Data for the task -
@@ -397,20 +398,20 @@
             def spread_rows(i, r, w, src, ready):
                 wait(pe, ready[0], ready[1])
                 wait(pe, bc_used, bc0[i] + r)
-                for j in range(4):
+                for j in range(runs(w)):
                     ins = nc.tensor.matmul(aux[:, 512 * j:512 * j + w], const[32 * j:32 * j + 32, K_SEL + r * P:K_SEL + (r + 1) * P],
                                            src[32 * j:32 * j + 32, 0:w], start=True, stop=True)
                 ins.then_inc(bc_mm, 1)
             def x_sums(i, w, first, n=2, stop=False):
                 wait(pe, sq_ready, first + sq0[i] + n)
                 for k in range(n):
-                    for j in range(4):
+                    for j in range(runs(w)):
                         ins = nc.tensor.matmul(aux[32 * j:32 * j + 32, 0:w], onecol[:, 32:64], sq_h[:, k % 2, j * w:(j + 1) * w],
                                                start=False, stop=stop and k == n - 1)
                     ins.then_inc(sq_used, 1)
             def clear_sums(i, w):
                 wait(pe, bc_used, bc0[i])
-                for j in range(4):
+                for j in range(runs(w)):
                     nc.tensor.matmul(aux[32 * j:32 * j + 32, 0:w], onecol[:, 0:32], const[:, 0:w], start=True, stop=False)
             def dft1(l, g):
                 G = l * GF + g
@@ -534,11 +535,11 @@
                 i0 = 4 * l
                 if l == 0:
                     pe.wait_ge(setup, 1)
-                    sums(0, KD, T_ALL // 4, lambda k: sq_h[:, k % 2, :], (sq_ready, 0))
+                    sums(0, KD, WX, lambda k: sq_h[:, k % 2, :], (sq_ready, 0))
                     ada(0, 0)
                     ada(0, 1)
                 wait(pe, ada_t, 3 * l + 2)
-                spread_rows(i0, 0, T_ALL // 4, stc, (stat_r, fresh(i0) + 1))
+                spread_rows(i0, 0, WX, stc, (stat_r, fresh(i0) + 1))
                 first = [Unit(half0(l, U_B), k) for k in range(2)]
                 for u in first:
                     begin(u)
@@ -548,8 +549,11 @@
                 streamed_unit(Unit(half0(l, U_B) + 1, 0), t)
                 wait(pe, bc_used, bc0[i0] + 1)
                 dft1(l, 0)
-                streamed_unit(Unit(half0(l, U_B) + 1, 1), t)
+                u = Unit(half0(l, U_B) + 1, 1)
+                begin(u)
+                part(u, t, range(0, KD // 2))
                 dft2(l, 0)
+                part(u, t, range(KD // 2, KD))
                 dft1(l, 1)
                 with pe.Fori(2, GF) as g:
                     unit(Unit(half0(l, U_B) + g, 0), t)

==

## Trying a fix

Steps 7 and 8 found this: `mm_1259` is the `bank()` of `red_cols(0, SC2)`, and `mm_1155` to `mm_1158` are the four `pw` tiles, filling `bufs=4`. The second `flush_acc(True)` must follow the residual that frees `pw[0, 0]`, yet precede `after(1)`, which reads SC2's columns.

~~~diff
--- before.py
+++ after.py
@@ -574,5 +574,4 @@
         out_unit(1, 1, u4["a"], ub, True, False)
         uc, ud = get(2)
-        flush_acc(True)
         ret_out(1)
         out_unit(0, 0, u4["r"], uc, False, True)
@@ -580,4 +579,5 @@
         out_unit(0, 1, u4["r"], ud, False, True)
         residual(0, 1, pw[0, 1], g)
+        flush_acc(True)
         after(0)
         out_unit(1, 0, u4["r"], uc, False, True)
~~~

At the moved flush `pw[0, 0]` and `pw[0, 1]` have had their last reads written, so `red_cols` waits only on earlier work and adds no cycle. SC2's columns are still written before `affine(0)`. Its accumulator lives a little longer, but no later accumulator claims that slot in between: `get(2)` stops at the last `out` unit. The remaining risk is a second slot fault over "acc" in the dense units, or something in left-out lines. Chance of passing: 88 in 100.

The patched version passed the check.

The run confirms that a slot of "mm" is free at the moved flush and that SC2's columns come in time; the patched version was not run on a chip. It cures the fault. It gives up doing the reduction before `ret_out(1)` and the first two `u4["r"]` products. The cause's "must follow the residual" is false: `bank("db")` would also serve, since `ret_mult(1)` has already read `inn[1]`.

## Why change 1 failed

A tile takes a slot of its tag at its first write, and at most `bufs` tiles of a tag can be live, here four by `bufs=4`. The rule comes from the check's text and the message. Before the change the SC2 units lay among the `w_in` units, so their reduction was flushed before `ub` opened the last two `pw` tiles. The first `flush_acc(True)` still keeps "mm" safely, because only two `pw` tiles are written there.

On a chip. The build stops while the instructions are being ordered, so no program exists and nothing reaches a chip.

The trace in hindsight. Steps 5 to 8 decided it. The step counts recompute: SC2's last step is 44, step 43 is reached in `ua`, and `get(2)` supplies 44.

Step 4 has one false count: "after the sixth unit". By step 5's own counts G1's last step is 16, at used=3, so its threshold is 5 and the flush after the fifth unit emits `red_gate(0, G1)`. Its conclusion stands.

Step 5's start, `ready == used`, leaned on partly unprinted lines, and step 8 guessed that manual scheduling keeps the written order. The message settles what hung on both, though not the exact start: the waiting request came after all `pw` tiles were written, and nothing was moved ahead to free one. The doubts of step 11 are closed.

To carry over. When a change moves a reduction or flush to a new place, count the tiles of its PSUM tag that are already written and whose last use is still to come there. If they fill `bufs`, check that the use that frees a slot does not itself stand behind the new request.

Your assignment - Out of the listing above, reproduce exactly the lines from the one with "-397,20 +398,20 @@" up to and including the one with "wait(pe, bc_used, bc0[i])".

Task output -
@@ -397,20 +398,20 @@
             def spread_rows(i, r, w, src, ready):
                 wait(pe, ready[0], ready[1])
                 wait(pe, bc_used, bc0[i] + r)
-                for j in range(4):
+                for j in range(runs(w)):
                     ins = nc.tensor.matmul(aux[:, 512 * j:512 * j + w], const[32 * j:32 * j + 32, K_SEL + r * P:K_SEL + (r + 1) * P],
                                            src[32 * j:32 * j + 32, 0:w], start=True, stop=True)
                 ins.then_inc(bc_mm, 1)
             def x_sums(i, w, first, n=2, stop=False):
                 wait(pe, sq_ready, first + sq0[i] + n)
                 for k in range(n):
-                    for j in range(4):
+                    for j in range(runs(w)):
                         ins = nc.tensor.matmul(aux[32 * j:32 * j + 32, 0:w], onecol[:, 32:64], sq_h[:, k % 2, j * w:(j + 1) * w],
                                                start=False, stop=stop and k == n - 1)
                     ins.then_inc(sq_used, 1)
             def clear_sums(i, w):
                 wait(pe, bc_used, bc0[i])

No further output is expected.